### Exercise prompt
In the following listing, find the lines containing "same" and report them.

### Supplied records

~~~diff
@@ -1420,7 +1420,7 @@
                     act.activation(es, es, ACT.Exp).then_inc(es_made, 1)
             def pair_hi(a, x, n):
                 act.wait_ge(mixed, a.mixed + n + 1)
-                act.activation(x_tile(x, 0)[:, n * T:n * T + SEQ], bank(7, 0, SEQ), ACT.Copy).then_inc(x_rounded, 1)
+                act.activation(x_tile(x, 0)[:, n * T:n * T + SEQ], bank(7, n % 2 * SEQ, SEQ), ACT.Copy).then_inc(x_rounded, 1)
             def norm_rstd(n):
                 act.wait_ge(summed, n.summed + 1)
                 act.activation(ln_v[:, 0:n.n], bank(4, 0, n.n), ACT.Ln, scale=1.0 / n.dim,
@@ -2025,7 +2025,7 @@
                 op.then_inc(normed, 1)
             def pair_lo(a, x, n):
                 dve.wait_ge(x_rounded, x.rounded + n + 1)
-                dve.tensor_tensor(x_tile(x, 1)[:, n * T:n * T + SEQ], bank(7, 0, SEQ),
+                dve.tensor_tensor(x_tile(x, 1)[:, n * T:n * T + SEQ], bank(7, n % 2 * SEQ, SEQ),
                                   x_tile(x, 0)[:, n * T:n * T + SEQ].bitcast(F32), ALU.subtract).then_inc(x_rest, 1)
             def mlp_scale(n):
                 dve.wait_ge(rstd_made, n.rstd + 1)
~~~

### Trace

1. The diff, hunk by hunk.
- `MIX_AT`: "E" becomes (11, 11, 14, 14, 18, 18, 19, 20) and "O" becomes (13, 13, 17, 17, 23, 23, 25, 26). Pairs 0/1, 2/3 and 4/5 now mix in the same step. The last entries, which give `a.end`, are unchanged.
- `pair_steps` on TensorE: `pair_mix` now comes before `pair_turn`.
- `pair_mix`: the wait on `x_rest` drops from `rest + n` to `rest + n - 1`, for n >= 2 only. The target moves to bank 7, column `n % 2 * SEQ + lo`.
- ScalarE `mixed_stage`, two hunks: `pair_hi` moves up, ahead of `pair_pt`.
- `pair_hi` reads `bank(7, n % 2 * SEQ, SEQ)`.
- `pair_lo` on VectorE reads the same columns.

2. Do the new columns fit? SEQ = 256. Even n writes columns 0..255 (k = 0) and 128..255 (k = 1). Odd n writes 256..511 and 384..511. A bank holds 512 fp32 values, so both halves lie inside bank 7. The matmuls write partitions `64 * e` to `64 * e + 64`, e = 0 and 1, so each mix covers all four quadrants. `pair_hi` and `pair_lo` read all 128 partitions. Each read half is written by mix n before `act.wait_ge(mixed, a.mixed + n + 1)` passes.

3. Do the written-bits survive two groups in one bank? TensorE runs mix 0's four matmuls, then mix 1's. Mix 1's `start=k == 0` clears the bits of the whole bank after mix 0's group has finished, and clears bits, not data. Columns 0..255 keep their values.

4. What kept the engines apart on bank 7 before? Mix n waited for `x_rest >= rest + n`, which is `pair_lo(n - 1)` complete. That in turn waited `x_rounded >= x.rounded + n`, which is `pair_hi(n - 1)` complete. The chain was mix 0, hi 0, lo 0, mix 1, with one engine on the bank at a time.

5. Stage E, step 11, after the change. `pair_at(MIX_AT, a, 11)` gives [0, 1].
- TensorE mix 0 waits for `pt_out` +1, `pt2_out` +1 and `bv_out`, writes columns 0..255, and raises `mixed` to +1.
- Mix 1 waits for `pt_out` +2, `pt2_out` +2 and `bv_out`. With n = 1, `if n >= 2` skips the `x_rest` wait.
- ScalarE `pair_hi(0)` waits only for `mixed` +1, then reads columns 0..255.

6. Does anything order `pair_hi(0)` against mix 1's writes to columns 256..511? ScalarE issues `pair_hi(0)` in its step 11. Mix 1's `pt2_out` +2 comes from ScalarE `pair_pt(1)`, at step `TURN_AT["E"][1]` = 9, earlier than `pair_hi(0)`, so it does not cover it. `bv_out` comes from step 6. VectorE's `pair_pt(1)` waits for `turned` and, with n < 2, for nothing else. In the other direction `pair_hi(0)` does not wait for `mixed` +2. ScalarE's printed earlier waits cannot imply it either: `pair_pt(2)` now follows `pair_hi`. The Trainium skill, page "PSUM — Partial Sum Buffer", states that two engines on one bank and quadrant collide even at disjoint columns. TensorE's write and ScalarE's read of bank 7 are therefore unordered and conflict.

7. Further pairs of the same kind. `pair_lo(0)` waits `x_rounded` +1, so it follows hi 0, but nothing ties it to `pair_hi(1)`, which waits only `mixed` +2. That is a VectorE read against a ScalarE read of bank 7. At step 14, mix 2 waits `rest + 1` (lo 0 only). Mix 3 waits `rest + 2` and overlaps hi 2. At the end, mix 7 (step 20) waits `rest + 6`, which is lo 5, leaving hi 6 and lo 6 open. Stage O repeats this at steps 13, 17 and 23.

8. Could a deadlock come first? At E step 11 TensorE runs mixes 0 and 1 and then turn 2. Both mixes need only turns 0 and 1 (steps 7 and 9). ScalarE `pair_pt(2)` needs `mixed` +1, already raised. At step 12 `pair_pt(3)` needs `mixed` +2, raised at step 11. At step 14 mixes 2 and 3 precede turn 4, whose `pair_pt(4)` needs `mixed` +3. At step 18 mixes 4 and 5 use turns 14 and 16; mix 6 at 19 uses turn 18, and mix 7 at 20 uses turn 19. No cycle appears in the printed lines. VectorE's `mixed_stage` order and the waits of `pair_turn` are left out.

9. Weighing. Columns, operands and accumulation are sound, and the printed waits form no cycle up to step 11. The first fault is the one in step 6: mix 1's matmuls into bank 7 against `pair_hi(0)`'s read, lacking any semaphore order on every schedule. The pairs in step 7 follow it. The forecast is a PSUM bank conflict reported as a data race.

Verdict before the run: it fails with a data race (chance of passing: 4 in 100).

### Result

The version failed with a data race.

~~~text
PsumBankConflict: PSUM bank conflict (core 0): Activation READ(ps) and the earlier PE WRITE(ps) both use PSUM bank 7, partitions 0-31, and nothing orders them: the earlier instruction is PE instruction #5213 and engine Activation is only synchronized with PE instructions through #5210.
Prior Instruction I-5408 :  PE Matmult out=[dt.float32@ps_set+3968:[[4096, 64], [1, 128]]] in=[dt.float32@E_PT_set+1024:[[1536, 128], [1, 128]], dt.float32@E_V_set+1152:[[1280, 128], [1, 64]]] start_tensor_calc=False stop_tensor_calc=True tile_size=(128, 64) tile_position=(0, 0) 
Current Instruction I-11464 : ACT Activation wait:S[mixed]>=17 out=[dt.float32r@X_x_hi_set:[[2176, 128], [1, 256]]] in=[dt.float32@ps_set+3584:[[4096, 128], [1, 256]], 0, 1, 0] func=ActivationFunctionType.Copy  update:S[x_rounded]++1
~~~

### Task output
- `MIX_AT`: "E" becomes (11, 11, 14, 14, 18, 18, 19, 20) and "O" becomes (13, 13, 17, 17, 23, 23, 25, 26). Pairs 0/1, 2/3 and 4/5 now mix in the same step. The last entries, which give `a.end`, are unchanged.
- `pair_lo` on VectorE reads the same columns.
7. Further pairs of the same kind. `pair_lo(0)` waits `x_rounded` +1, so it follows hi 0, but nothing ties it to `pair_hi(1)`, which waits only `mixed` +2. That is a VectorE read against a ScalarE read of bank 7. At step 14, mix 2 waits `rest + 1` (lo 0 only). Mix 3 waits `rest + 2` and overlaps hi 2. At the end, mix 7 (step 20) waits `rest + 6`, which is lo 5, leaving hi 6 and lo 6 open. Stage O repeats this at steps 13, 17 and 23.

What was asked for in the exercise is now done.